Records supplied
________

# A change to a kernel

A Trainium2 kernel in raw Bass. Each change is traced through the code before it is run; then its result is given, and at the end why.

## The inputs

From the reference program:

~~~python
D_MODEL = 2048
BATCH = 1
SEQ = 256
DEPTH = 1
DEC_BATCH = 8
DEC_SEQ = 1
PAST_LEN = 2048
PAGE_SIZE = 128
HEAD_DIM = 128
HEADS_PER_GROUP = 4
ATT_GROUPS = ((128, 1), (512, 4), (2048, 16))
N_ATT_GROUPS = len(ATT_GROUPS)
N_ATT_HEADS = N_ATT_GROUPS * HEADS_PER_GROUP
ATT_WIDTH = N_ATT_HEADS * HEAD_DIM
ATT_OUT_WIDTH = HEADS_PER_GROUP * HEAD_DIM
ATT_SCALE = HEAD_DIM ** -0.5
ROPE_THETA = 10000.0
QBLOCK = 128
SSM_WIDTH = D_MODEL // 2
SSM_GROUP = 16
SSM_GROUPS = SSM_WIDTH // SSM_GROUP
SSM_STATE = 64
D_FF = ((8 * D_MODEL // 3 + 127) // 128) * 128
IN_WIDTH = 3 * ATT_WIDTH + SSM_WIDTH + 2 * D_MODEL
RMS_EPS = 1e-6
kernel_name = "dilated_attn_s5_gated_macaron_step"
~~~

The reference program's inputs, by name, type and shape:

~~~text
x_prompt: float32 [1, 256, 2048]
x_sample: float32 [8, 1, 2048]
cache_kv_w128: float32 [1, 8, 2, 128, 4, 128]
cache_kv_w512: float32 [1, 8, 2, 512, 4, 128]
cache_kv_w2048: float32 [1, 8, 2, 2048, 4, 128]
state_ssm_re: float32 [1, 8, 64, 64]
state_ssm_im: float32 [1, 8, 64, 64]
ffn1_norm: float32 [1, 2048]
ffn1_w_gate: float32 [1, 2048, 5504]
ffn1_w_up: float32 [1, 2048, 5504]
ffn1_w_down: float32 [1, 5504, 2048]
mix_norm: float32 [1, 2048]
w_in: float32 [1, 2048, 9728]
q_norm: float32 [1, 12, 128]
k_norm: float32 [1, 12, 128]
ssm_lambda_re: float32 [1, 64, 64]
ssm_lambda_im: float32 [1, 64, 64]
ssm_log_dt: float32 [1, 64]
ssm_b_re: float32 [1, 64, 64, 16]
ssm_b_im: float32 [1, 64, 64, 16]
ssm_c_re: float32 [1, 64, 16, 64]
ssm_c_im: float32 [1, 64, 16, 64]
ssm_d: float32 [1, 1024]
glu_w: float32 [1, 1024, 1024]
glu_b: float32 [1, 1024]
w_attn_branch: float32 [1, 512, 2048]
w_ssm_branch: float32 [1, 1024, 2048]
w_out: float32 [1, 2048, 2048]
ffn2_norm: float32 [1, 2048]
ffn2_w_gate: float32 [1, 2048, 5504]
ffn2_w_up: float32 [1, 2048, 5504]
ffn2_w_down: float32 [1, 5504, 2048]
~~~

________

Goal of the exercise
Could you set down, word for word, only the lines above from the line with "state_ssm_im: float32 [1, 8, 64, 64]" to the line with "w_attn_branch: float32 [1, 512, 2048]", including both?

Expected output
state_ssm_im: float32 [1, 8, 64, 64]
ffn1_norm: float32 [1, 2048]
ffn1_w_gate: float32 [1, 2048, 5504]
ffn1_w_up: float32 [1, 2048, 5504]
ffn1_w_down: float32 [1, 5504, 2048]
mix_norm: float32 [1, 2048]
w_in: float32 [1, 2048, 9728]
q_norm: float32 [1, 12, 128]
k_norm: float32 [1, 12, 128]
ssm_lambda_re: float32 [1, 64, 64]
ssm_lambda_im: float32 [1, 64, 64]
ssm_log_dt: float32 [1, 64]
ssm_b_re: float32 [1, 64, 64, 16]
ssm_b_im: float32 [1, 64, 64, 16]
ssm_c_re: float32 [1, 64, 16, 64]
ssm_c_im: float32 [1, 64, 16, 64]
ssm_d: float32 [1, 1024]
glu_w: float32 [1, 1024, 1024]
glu_b: float32 [1, 1024]
w_attn_branch: float32 [1, 512, 2048]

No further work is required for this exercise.